WHAT THE TASK REQUIRES | Return the lines below that contain the word "memory".

BEGIN DATA FOR THIS EXERCISE

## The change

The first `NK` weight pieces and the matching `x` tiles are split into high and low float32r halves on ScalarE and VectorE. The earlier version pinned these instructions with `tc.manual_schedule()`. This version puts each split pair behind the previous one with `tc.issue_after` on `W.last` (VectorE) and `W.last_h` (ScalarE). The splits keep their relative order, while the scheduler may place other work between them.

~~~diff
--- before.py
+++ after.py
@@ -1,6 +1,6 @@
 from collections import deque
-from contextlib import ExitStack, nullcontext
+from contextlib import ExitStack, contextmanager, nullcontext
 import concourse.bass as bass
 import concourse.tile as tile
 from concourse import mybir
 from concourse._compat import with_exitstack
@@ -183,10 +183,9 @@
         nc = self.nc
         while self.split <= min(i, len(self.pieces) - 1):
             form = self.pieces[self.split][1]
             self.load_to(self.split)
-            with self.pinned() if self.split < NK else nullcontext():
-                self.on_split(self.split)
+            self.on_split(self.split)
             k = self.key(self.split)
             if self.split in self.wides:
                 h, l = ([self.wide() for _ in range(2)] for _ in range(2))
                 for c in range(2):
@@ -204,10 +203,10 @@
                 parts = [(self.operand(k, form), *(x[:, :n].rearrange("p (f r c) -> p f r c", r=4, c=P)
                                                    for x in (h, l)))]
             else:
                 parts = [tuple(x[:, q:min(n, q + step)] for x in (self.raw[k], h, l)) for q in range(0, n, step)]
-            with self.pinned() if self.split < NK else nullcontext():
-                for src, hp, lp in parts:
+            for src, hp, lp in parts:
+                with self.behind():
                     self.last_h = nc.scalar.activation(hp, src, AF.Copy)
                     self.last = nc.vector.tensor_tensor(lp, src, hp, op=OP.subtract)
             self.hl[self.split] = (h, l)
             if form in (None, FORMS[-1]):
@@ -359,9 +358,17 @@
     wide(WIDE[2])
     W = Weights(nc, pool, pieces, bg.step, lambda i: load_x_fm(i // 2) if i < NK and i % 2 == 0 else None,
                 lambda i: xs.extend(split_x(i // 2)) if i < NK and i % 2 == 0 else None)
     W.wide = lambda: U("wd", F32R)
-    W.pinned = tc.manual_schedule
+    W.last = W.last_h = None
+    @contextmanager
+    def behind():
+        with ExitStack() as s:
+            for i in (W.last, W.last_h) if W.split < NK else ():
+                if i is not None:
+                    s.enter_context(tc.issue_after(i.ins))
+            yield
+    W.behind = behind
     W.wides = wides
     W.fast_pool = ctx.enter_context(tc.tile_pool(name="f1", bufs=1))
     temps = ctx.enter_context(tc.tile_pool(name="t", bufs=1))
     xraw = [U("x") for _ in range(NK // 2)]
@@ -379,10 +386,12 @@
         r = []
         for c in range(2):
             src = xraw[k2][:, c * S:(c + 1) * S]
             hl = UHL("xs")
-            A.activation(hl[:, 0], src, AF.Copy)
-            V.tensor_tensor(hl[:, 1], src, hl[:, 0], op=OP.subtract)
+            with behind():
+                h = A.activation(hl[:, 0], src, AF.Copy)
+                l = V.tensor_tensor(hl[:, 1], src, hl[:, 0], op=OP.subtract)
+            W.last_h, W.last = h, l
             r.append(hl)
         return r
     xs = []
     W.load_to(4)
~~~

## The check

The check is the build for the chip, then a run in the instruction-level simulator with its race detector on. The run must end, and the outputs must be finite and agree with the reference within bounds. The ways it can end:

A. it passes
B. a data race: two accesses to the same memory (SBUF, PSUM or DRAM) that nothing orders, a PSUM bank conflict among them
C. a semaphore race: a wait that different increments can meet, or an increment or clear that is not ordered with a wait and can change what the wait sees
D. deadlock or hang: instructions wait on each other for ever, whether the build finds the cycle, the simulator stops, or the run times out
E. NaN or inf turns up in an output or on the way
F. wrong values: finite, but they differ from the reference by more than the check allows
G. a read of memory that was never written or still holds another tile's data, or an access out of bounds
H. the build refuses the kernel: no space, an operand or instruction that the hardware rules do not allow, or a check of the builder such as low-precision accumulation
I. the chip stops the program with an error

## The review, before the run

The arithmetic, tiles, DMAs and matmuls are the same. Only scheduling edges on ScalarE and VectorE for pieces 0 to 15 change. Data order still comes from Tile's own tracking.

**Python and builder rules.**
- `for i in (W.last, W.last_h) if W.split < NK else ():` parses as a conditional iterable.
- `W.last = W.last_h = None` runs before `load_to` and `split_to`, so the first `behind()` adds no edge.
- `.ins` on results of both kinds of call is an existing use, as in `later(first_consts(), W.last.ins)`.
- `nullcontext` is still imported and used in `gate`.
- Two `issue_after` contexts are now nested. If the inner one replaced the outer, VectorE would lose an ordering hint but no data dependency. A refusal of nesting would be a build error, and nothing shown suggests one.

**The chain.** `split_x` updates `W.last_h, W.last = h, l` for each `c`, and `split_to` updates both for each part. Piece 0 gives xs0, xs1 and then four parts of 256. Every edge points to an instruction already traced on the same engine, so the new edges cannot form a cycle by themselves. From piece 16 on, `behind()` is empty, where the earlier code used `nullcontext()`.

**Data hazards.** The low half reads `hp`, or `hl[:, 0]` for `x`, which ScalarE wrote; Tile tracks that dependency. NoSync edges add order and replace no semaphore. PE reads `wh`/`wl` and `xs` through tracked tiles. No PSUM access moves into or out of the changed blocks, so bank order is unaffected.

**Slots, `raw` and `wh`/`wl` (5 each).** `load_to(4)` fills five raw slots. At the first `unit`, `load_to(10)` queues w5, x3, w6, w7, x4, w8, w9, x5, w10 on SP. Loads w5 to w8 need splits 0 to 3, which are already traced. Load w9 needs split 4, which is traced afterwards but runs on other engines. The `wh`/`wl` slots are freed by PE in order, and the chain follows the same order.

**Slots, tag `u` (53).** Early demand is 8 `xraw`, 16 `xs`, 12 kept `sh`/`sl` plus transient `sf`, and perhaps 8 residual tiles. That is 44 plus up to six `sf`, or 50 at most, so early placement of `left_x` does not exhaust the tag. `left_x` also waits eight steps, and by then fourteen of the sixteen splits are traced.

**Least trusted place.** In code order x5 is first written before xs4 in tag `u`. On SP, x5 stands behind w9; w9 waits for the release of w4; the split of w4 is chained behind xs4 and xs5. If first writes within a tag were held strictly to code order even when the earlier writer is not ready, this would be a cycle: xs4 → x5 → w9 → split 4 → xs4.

END DATA FOR THIS EXERCISE

TASK OUTPUT |
B. a data race: two accesses to the same memory (SBUF, PSUM or DRAM) that nothing orders, a PSUM bank conflict among them
G. a read of memory that was never written or still holds another tile's data, or an access out of bounds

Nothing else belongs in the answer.